## Task item:
Filter the material below down to the lines containing the word "omitted".

## Records supplied:
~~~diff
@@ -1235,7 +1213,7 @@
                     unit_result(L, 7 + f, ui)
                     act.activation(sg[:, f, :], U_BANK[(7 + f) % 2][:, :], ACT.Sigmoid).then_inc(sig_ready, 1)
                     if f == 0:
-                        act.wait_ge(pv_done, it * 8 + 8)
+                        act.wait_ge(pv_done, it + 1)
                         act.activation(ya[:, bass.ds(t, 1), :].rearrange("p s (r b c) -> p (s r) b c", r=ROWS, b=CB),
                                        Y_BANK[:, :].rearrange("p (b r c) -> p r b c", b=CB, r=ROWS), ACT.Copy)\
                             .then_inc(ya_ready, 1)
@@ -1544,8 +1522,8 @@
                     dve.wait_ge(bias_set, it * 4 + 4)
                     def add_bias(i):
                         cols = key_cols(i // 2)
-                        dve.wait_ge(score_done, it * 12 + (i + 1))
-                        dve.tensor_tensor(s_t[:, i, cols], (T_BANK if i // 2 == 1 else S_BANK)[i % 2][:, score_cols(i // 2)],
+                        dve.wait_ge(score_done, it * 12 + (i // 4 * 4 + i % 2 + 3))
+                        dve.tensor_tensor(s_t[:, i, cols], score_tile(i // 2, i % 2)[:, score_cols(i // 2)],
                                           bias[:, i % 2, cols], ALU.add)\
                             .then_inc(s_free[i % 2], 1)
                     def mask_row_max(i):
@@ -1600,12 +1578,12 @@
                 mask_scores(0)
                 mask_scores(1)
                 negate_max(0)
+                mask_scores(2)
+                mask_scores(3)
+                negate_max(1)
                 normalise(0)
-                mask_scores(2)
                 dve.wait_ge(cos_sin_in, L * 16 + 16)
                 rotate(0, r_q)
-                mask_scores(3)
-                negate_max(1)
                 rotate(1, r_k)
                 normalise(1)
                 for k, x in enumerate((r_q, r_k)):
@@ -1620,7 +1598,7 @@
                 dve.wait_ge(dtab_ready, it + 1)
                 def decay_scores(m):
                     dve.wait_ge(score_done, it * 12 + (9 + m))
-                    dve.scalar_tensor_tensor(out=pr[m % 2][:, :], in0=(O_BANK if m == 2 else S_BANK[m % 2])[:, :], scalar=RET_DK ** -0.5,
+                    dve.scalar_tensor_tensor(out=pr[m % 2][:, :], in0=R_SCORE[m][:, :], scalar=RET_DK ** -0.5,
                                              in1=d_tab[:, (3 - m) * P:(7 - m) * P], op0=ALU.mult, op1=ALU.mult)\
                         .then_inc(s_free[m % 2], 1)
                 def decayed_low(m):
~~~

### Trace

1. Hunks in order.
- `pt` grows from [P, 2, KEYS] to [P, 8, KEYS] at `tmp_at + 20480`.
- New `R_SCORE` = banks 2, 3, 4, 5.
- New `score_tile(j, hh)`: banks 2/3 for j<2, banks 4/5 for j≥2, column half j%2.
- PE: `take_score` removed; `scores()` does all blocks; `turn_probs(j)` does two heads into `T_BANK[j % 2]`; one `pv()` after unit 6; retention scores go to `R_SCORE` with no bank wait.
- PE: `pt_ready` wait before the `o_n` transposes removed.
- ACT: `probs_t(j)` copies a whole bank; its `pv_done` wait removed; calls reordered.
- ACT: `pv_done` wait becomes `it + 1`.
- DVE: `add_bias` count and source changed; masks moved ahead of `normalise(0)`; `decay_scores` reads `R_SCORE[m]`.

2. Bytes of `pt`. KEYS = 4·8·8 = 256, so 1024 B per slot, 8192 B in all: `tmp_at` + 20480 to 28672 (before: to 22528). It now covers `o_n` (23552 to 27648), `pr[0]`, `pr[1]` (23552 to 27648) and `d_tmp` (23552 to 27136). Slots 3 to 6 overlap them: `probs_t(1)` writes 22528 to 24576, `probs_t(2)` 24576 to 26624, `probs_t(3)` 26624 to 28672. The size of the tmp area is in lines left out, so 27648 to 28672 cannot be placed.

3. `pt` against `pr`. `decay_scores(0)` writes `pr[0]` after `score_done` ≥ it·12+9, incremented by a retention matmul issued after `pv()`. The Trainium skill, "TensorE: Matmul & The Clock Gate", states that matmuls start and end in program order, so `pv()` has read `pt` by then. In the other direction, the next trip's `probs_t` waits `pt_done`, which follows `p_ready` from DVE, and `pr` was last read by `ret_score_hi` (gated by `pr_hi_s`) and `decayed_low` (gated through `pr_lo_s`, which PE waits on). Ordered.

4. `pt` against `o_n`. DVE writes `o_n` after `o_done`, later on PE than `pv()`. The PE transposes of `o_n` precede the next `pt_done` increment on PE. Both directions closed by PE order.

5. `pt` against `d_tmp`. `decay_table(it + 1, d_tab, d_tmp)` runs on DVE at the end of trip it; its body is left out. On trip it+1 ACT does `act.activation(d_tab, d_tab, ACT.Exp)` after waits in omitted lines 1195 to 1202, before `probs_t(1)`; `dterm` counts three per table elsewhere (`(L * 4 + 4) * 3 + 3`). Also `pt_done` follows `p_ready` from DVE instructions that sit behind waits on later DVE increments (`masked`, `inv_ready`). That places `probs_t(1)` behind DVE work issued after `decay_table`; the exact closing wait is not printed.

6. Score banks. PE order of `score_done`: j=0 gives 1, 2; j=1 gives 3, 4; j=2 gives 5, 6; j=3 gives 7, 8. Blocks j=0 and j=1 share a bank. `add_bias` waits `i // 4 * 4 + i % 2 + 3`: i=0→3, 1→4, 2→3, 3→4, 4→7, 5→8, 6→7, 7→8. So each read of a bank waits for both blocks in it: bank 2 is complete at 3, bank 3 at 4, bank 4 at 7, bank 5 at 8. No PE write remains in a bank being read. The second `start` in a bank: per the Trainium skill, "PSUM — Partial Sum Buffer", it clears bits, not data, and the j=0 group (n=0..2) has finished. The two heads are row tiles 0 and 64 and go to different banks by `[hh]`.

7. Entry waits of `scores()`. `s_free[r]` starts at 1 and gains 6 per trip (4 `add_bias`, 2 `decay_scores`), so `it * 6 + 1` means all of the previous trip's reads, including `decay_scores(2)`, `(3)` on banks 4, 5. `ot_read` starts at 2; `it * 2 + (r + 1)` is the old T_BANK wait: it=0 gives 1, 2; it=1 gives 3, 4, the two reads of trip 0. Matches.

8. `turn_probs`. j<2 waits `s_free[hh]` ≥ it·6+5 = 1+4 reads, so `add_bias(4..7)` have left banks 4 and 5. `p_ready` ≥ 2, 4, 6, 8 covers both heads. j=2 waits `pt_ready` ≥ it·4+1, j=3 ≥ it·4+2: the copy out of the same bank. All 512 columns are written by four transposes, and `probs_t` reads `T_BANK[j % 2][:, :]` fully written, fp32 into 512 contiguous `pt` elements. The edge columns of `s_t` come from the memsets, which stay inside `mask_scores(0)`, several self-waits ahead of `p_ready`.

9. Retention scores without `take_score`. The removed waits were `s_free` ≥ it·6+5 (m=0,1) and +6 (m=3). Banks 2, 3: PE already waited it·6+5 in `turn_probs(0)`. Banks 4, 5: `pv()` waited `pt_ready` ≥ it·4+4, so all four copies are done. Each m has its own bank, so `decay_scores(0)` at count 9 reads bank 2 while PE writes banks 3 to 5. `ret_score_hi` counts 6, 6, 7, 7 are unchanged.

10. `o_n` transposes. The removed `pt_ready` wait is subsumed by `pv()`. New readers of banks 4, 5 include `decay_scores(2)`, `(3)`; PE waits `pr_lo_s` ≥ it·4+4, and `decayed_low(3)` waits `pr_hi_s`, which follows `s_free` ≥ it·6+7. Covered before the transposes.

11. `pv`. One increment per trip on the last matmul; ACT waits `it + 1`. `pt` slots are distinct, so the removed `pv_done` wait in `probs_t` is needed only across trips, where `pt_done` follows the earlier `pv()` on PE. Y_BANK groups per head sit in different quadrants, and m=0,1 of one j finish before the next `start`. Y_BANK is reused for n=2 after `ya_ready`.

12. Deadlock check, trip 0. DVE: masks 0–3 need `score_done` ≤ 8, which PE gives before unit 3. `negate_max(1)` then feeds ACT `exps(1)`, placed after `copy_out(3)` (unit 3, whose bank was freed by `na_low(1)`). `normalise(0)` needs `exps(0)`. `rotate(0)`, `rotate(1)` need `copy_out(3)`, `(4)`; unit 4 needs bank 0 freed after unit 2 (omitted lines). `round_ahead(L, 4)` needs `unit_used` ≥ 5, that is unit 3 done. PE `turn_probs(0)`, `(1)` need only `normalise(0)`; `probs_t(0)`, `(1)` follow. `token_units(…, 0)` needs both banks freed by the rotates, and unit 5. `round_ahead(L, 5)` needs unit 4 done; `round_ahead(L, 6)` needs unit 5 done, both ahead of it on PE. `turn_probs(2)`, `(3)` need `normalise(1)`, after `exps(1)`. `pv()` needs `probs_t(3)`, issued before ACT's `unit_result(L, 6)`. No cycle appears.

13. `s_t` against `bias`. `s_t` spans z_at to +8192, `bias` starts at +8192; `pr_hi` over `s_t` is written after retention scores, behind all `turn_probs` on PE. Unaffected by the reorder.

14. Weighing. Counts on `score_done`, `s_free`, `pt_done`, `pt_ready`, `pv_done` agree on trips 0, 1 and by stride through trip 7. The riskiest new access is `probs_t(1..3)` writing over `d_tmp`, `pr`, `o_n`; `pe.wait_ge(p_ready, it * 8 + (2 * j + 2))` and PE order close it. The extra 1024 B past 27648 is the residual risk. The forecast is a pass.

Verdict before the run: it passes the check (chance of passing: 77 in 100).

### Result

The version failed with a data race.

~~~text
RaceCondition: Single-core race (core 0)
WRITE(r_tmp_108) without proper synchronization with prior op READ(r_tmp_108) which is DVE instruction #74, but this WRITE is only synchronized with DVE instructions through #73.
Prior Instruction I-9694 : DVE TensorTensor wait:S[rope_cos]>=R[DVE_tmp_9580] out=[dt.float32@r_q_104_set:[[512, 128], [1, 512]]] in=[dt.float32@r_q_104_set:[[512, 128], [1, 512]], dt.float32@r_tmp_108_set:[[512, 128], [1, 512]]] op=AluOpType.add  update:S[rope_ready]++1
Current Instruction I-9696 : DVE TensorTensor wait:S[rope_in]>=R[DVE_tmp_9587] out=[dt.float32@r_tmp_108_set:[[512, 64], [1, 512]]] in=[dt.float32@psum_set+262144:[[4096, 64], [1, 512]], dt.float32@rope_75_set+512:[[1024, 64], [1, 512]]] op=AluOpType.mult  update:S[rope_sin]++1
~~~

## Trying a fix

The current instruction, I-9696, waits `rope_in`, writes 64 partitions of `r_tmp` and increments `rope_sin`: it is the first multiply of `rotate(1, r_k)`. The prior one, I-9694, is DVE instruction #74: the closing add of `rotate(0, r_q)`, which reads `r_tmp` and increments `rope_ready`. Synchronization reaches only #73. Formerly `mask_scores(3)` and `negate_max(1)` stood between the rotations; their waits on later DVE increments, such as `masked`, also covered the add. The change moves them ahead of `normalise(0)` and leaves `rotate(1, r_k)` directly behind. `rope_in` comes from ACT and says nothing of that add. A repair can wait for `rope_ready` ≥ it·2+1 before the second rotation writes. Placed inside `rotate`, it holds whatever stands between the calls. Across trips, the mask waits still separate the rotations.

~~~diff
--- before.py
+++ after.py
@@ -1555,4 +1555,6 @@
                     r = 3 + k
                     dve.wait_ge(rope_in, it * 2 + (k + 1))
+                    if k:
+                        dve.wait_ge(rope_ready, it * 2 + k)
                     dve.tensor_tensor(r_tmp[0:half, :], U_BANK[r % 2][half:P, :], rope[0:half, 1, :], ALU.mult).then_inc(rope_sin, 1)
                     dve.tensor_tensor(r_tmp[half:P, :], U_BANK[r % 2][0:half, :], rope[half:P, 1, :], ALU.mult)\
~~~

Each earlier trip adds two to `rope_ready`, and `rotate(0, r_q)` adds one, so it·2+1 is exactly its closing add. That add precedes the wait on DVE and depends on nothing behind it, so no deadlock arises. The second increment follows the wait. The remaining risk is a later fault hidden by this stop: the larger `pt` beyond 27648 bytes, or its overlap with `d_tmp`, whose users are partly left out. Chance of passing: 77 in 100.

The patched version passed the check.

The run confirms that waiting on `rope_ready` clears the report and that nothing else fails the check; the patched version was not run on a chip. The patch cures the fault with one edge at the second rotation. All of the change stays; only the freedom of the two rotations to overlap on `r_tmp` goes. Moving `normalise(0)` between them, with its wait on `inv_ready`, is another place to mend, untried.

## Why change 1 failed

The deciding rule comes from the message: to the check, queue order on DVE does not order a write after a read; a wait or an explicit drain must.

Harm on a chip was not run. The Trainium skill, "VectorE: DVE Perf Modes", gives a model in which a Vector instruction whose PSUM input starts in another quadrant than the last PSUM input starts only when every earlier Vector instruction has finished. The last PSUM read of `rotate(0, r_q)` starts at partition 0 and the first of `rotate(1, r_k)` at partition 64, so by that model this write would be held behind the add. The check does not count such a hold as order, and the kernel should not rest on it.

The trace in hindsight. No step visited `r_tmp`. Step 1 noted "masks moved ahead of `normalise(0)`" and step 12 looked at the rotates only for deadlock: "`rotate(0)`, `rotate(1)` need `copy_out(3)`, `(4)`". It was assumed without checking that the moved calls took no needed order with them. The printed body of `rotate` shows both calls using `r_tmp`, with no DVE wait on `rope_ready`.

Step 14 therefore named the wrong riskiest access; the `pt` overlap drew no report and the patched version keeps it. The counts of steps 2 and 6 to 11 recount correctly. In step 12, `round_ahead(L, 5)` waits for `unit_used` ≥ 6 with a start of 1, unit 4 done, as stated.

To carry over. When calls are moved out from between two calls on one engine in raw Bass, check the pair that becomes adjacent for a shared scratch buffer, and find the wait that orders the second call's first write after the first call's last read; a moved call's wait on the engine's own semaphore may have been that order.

## Output for this exercise:
5. `pt` against `d_tmp`. `decay_table(it + 1, d_tab, d_tmp)` runs on DVE at the end of trip it; its body is left out. On trip it+1 ACT does `act.activation(d_tab, d_tab, ACT.Exp)` after waits in omitted lines 1195 to 1202, before `probs_t(1)`; `dterm` counts three per table elsewhere (`(L * 4 + 4) * 3 + 3`). Also `pt_done` follows `p_ready` from DVE instructions that sit behind waits on later DVE increments (`masked`, `inv_ready`). That places `probs_t(1)` behind DVE work issued after `decay_table`; the exact closing wait is not printed.
12. Deadlock check, trip 0. DVE: masks 0–3 need `score_done` ≤ 8, which PE gives before unit 3. `negate_max(1)` then feeds ACT `exps(1)`, placed after `copy_out(3)` (unit 3, whose bank was freed by `na_low(1)`). `normalise(0)` needs `exps(0)`. `rotate(0)`, `rotate(1)` need `copy_out(3)`, `(4)`; unit 4 needs bank 0 freed after unit 2 (omitted lines). `round_ahead(L, 4)` needs `unit_used` ≥ 5, that is unit 3 done. PE `turn_probs(0)`, `(1)` need only `normalise(0)`; `probs_t(0)`, `(1)` follow. `token_units(…, 0)` needs both banks freed by the rotates, and unit 5. `round_ahead(L, 5)` needs unit 4 done; `round_ahead(L, 6)` needs unit 5 done, both ahead of it on PE. `turn_probs(2)`, `(3)` need `normalise(1)`, after `exps(1)`. `pv()` needs `probs_t(3)`, issued before ACT's `unit_result(L, 6)`. No cycle appears.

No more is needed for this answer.